*** Opening of Given information ***
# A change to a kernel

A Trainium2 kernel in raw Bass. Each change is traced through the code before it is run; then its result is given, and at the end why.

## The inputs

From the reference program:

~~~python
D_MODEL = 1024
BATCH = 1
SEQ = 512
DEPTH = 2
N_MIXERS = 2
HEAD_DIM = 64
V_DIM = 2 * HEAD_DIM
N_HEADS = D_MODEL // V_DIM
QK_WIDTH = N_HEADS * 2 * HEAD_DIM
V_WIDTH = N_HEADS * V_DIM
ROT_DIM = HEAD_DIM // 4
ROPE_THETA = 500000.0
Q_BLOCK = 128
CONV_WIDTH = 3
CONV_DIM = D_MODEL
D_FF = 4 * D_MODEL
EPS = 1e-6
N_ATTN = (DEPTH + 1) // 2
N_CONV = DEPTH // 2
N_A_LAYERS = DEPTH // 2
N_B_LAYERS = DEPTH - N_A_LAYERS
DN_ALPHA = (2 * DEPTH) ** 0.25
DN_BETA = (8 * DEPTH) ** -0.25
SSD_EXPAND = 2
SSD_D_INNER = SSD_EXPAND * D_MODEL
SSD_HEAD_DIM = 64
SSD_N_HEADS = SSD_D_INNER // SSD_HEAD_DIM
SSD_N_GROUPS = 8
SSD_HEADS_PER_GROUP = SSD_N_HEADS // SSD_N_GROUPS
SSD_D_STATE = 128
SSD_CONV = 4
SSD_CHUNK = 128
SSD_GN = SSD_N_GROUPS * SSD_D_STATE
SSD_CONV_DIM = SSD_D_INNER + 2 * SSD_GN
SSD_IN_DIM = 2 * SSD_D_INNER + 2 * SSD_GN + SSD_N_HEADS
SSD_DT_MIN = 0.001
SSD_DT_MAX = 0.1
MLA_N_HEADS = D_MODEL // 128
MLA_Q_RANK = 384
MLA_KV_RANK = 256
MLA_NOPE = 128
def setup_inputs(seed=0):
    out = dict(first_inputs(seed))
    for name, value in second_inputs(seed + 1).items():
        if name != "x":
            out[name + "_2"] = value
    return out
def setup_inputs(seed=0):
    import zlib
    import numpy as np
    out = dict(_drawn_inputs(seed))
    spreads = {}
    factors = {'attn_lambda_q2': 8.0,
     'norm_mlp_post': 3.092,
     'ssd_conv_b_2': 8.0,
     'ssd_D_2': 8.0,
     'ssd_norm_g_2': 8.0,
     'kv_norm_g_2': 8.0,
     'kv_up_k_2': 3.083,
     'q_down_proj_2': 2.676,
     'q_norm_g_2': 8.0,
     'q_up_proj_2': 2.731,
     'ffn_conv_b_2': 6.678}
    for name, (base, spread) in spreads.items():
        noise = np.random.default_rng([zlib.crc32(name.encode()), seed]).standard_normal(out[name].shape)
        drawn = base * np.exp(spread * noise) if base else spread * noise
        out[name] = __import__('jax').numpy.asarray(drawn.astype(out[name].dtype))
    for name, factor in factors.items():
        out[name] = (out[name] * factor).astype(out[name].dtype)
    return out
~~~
*** Close of Given information ***
*** Opening of Given information ***
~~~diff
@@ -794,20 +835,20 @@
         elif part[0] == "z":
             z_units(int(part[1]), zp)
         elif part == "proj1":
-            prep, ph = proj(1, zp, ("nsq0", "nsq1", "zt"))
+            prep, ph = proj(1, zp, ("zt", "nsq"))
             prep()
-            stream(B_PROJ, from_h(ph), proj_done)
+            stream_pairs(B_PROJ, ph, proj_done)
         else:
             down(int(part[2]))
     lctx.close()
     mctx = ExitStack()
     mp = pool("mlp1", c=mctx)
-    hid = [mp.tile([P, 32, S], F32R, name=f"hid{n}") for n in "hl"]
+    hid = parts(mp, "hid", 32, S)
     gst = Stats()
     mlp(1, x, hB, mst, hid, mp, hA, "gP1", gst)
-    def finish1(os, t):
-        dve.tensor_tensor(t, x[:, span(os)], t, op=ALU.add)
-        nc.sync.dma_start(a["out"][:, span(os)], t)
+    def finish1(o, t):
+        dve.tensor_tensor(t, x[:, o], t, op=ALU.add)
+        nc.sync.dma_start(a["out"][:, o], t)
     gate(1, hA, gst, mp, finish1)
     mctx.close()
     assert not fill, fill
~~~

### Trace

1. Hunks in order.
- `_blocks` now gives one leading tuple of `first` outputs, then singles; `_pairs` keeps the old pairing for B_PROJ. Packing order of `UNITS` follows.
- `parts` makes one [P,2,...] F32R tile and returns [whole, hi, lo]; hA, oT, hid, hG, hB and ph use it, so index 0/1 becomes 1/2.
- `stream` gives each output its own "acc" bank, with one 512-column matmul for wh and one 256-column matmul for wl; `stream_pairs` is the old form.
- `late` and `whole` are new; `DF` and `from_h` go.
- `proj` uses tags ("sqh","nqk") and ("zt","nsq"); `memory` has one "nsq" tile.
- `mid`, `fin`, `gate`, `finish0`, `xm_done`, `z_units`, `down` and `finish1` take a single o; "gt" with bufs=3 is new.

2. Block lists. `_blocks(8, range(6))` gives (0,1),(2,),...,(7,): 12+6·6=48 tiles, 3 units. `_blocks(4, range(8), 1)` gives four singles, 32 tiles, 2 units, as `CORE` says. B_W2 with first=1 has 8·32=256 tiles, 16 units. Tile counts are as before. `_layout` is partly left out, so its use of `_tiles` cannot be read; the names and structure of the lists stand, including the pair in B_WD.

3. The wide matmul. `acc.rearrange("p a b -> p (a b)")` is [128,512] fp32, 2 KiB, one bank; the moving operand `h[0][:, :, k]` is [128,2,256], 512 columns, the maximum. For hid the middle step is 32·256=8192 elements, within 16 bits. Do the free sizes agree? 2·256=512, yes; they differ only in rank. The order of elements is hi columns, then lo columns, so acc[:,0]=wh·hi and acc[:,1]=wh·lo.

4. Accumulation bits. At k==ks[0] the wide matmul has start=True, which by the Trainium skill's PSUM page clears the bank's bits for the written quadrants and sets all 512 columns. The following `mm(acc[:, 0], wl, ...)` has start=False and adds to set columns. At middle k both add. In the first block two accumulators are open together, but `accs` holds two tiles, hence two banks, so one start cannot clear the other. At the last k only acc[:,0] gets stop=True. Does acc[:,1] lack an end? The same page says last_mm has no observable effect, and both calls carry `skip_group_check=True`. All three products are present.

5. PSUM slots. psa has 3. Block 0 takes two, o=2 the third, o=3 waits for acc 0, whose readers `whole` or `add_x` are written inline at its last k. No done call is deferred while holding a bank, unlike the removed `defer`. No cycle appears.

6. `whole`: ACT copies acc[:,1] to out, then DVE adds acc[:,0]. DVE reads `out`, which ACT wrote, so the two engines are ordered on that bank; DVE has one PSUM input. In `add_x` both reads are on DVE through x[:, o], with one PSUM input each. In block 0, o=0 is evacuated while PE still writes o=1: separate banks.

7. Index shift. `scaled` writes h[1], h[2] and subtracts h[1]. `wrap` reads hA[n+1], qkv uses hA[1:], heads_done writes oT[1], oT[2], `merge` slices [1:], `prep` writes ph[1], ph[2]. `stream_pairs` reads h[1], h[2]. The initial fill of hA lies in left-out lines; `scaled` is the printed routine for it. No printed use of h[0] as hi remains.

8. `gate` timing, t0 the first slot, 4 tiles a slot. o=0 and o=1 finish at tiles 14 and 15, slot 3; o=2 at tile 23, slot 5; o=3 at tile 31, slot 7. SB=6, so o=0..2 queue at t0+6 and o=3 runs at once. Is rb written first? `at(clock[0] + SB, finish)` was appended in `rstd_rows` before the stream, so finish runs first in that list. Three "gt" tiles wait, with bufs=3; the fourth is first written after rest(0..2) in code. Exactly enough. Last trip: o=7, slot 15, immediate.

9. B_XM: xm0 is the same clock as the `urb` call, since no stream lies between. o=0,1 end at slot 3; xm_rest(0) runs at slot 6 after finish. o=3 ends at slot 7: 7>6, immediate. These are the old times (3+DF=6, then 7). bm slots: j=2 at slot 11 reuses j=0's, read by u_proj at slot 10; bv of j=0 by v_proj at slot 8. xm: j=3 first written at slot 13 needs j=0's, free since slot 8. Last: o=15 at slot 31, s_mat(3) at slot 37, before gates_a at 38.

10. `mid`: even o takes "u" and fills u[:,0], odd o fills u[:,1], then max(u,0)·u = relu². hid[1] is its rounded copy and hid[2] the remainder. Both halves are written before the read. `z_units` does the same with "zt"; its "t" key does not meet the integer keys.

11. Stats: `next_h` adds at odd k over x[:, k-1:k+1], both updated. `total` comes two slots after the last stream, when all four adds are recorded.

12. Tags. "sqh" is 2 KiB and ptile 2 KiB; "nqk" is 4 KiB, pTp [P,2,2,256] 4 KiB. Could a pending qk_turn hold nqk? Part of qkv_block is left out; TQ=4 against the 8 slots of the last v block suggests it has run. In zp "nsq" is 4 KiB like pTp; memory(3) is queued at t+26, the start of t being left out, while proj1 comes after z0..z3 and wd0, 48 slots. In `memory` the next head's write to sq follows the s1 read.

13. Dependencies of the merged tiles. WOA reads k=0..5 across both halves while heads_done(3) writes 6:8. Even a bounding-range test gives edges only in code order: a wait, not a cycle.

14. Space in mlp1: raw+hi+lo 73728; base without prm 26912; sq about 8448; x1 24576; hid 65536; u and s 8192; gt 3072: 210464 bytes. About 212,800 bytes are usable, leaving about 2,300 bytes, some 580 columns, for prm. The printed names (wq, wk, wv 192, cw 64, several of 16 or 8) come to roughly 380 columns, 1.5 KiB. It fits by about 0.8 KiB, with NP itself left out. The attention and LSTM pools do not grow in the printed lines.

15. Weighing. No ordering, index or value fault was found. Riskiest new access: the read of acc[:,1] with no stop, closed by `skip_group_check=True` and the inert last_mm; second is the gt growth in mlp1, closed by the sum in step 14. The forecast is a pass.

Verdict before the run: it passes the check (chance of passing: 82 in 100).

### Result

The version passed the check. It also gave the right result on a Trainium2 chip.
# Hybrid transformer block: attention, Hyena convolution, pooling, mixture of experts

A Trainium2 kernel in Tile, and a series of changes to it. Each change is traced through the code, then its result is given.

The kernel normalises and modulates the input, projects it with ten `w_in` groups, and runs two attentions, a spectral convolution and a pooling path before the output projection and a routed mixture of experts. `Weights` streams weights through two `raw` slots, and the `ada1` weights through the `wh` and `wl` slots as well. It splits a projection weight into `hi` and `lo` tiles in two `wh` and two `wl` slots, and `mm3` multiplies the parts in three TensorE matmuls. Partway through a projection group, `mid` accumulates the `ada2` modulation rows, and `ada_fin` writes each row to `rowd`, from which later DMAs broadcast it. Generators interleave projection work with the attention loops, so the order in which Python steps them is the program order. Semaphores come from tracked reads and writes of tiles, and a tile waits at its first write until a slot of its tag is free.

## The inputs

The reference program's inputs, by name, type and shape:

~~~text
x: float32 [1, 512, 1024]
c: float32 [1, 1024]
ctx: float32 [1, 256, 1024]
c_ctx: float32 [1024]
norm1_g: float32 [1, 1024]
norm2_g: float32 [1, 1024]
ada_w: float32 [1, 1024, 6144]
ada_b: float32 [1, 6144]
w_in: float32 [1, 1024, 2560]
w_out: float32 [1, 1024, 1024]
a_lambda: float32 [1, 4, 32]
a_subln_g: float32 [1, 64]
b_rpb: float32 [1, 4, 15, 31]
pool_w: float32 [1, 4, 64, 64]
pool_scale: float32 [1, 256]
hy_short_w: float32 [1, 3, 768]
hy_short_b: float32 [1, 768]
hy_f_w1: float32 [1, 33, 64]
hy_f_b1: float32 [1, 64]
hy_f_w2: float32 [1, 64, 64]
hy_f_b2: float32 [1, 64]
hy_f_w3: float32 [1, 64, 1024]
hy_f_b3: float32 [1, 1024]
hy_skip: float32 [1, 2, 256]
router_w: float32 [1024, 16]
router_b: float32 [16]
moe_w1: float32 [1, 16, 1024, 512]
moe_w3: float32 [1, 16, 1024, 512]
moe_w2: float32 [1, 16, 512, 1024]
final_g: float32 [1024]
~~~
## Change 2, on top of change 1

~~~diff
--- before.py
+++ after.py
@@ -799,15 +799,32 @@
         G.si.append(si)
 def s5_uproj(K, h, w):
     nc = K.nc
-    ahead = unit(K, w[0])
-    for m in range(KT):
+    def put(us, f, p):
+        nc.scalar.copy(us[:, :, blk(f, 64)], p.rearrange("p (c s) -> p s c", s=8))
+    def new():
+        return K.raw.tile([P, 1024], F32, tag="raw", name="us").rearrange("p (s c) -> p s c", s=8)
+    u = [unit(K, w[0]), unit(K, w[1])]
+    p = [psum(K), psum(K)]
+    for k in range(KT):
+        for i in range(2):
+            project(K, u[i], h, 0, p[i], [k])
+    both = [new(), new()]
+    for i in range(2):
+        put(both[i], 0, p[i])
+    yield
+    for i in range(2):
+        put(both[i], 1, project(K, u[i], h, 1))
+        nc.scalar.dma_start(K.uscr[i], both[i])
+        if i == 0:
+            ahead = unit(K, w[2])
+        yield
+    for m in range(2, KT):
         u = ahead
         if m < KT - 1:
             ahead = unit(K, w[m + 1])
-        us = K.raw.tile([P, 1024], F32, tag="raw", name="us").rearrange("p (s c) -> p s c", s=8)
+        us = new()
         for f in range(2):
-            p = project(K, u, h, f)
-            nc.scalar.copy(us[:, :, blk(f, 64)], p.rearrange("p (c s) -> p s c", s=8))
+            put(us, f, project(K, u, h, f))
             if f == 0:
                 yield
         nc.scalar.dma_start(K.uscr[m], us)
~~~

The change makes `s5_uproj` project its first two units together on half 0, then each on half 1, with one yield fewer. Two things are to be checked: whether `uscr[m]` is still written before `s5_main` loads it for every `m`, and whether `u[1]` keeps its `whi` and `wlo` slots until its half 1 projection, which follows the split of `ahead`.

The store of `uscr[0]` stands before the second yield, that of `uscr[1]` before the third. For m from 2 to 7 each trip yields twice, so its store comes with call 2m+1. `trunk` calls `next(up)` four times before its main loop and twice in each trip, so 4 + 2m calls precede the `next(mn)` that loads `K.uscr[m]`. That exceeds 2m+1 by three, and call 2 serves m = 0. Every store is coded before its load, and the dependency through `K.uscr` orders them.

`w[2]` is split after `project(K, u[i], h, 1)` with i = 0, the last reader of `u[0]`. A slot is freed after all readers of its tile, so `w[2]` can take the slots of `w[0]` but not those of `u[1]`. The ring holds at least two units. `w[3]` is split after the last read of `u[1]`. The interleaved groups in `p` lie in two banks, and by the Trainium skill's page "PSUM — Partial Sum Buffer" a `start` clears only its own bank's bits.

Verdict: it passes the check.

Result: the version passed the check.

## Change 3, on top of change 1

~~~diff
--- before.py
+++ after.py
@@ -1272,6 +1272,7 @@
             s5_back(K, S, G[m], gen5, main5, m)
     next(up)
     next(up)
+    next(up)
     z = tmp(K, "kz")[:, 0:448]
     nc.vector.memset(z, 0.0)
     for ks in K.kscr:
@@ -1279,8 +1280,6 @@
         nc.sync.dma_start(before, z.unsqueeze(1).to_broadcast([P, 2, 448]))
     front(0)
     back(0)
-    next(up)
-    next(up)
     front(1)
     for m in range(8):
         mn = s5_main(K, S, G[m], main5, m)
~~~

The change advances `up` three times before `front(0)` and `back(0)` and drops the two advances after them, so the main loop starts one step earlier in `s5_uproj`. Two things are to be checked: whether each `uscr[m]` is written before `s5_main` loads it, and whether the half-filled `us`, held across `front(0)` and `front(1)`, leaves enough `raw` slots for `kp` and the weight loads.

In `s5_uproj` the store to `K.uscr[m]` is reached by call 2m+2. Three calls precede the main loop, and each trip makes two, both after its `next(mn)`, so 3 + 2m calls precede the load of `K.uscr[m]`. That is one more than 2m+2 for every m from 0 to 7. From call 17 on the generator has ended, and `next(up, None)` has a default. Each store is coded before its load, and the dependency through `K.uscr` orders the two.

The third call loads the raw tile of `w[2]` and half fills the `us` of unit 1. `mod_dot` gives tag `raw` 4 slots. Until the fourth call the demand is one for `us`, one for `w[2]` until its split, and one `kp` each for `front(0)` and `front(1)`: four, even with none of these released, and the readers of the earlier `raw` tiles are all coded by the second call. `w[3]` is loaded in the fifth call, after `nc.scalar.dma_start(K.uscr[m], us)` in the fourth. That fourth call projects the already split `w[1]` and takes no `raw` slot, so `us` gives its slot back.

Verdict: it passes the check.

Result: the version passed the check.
*** Close of Given information ***
The problem: Retype exactly the lines of the data above that fall between the line with "0/1 becomes 1/2." and the line with "5. PSUM slots.", inclusive, and add nothing.

The answer:
- `parts` makes one [P,2,...] F32R tile and returns [whole, hi, lo]; hA, oT, hid, hG, hB and ph use it, so index 0/1 becomes 1/2.
- `stream` gives each output its own "acc" bank, with one 512-column matmul for wh and one 256-column matmul for wl; `stream_pairs` is the old form.
- `late` and `whole` are new; `DF` and `from_h` go.
- `proj` uses tags ("sqh","nqk") and ("zt","nsq"); `memory` has one "nsq" tile.
- `mid`, `fin`, `gate`, `finish0`, `xm_done`, `z_units`, `down` and `finish1` take a single o; "gt" with bufs=3 is new.

2. Block lists. `_blocks(8, range(6))` gives (0,1),(2,),...,(7,): 12+6·6=48 tiles, 3 units. `_blocks(4, range(8), 1)` gives four singles, 32 tiles, 2 units, as `CORE` says. B_W2 with first=1 has 8·32=256 tiles, 16 units. Tile counts are as before. `_layout` is partly left out, so its use of `_tiles` cannot be read; the names and structure of the lists stand, including the pair in B_WD.

3. The wide matmul. `acc.rearrange("p a b -> p (a b)")` is [128,512] fp32, 2 KiB, one bank; the moving operand `h[0][:, :, k]` is [128,2,256], 512 columns, the maximum. For hid the middle step is 32·256=8192 elements, within 16 bits. Do the free sizes agree? 2·256=512, yes; they differ only in rank. The order of elements is hi columns, then lo columns, so acc[:,0]=wh·hi and acc[:,1]=wh·lo.

4. Accumulation bits. At k==ks[0] the wide matmul has start=True, which by the Trainium skill's PSUM page clears the bank's bits for the written quadrants and sets all 512 columns. The following `mm(acc[:, 0], wl, ...)` has start=False and adds to set columns. At middle k both add. In the first block two accumulators are open together, but `accs` holds two tiles, hence two banks, so one start cannot clear the other. At the last k only acc[:,0] gets stop=True. Does acc[:,1] lack an end? The same page says last_mm has no observable effect, and both calls carry `skip_group_check=True`. All three products are present.

5. PSUM slots. psa has 3. Block 0 takes two, o=2 the third, o=3 waits for acc 0, whose readers `whole` or `add_x` are written inline at its last k. No done call is deferred while holding a bank, unlike the removed `defer`. No cycle appears.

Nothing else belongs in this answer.